[Data records]
•••

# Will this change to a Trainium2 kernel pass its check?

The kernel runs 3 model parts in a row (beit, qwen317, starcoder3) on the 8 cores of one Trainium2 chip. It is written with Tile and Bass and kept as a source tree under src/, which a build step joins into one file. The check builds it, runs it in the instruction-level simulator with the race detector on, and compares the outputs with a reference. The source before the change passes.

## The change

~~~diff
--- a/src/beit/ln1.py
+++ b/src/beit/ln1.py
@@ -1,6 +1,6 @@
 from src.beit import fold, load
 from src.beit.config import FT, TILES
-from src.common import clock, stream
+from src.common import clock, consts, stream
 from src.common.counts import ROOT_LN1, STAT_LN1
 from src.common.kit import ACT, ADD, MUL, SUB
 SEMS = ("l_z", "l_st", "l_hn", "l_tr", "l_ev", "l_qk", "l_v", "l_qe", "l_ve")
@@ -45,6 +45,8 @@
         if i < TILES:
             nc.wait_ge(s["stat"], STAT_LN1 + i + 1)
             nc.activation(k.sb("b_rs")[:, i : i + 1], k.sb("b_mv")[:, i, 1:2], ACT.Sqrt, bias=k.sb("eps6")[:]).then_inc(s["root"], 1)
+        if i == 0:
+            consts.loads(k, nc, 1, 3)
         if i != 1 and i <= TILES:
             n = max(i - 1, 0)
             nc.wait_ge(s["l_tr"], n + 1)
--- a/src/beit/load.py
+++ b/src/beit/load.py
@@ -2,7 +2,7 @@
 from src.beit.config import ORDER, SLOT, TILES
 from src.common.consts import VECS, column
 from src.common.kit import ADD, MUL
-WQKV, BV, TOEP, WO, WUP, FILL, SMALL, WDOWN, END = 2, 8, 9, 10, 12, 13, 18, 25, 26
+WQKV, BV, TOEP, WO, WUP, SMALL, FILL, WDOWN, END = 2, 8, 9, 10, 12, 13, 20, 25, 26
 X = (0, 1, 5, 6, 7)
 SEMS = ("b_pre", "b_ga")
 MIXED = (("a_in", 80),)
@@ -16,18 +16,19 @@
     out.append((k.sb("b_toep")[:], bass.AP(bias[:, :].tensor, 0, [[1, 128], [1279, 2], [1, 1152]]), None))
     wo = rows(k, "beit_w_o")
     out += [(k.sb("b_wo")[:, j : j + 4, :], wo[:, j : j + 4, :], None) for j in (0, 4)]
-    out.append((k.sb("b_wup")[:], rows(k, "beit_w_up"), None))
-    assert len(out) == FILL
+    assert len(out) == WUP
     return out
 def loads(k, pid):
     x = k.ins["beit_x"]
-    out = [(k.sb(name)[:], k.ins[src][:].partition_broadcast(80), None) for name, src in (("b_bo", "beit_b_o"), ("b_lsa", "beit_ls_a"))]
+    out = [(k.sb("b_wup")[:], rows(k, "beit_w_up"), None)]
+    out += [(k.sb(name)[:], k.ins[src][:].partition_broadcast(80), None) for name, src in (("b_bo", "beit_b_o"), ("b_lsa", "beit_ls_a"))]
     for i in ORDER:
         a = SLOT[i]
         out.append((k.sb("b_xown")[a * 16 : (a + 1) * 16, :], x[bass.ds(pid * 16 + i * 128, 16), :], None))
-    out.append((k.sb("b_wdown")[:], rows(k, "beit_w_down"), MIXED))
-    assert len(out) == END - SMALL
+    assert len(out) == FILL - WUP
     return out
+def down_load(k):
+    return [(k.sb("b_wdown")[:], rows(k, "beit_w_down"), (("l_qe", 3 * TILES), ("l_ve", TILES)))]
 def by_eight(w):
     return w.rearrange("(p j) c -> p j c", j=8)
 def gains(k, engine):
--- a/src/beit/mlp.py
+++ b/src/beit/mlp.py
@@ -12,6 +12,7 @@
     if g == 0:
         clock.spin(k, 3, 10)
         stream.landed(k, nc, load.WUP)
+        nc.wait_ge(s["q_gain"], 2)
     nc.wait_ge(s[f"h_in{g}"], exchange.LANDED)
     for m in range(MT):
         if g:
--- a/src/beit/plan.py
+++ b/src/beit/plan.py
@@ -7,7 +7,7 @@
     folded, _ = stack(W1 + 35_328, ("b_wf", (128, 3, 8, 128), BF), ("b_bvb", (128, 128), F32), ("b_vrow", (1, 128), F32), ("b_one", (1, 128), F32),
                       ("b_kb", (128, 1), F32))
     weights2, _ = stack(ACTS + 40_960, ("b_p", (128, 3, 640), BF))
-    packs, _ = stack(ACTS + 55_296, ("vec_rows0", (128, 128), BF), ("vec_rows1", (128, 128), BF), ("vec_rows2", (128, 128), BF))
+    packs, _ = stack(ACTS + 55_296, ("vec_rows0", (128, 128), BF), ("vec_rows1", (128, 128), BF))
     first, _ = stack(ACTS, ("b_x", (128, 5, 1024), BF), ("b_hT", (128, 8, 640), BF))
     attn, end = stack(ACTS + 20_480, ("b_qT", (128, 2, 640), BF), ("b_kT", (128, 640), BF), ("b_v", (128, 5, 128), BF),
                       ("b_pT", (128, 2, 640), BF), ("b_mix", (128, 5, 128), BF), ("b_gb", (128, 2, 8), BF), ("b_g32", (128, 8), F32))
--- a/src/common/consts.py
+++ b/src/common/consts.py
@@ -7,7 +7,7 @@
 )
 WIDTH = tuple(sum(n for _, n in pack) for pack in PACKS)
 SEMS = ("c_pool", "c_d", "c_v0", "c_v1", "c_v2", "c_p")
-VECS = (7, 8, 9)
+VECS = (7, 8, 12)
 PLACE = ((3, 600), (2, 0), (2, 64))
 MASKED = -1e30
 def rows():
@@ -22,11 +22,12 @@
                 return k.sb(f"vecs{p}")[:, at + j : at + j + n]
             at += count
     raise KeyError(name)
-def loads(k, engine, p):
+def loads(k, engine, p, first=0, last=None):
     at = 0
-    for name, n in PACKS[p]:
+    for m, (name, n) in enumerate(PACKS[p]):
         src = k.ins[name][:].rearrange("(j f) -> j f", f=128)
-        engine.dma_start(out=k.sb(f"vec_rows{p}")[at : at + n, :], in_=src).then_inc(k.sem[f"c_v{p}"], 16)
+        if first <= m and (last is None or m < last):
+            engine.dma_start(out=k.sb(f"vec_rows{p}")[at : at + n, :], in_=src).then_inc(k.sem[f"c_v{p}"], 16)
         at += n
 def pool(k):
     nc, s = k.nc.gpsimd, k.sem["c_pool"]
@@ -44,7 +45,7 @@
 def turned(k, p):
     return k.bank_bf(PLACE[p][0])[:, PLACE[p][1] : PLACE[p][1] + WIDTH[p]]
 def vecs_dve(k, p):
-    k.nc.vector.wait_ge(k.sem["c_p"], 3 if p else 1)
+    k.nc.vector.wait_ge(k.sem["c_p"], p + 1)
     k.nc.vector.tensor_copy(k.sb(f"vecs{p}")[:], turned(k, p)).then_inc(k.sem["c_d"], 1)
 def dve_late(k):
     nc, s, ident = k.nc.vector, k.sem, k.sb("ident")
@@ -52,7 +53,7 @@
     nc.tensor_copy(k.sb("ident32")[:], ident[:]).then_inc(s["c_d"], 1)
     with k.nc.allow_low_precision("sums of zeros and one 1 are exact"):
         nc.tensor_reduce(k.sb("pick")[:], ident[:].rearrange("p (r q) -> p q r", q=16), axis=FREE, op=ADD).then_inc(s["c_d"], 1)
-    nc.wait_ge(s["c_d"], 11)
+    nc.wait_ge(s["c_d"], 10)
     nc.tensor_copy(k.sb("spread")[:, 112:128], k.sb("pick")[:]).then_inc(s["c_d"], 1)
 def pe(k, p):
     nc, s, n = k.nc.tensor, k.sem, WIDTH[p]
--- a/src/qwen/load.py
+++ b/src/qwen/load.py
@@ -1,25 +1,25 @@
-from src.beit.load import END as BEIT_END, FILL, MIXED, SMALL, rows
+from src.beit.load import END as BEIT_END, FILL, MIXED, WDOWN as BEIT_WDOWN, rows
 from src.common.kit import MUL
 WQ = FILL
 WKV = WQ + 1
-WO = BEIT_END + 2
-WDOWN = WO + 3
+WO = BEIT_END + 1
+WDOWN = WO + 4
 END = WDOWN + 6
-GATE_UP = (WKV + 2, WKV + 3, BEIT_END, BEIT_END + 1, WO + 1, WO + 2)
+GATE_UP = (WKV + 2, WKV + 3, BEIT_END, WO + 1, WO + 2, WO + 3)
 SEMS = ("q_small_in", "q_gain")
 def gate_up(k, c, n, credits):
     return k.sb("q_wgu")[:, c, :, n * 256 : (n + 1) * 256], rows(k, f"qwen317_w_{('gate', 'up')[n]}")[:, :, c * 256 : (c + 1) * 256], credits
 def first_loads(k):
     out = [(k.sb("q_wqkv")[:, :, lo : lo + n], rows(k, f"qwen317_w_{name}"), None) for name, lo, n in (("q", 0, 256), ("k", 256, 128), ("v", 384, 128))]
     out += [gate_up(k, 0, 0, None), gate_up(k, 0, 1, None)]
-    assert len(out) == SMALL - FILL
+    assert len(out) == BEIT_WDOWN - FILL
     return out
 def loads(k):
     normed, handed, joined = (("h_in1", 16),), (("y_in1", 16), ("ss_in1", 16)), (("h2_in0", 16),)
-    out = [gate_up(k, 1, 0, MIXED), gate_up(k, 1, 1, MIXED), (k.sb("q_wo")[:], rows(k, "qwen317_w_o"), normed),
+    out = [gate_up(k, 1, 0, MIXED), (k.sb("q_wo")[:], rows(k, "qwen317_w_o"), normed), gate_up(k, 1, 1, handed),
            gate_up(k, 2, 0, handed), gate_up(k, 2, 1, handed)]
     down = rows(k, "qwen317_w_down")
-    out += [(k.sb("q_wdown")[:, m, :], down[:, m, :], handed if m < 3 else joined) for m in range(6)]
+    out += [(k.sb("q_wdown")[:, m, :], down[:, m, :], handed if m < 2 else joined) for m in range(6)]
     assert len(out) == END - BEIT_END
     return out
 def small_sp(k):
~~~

•••

Will you return exactly the lines above from the one with "--- a/src/beit/mlp.py" down to the one with "(128, 1), F32))", counting both as part of the range?

--- a/src/beit/mlp.py
+++ b/src/beit/mlp.py
@@ -12,6 +12,7 @@
     if g == 0:
         clock.spin(k, 3, 10)
         stream.landed(k, nc, load.WUP)
+        nc.wait_ge(s["q_gain"], 2)
     nc.wait_ge(s[f"h_in{g}"], exchange.LANDED)
     for m in range(MT):
         if g:
--- a/src/beit/plan.py
+++ b/src/beit/plan.py
@@ -7,7 +7,7 @@
     folded, _ = stack(W1 + 35_328, ("b_wf", (128, 3, 8, 128), BF), ("b_bvb", (128, 128), F32), ("b_vrow", (1, 128), F32), ("b_one", (1, 128), F32),
                       ("b_kb", (128, 1), F32))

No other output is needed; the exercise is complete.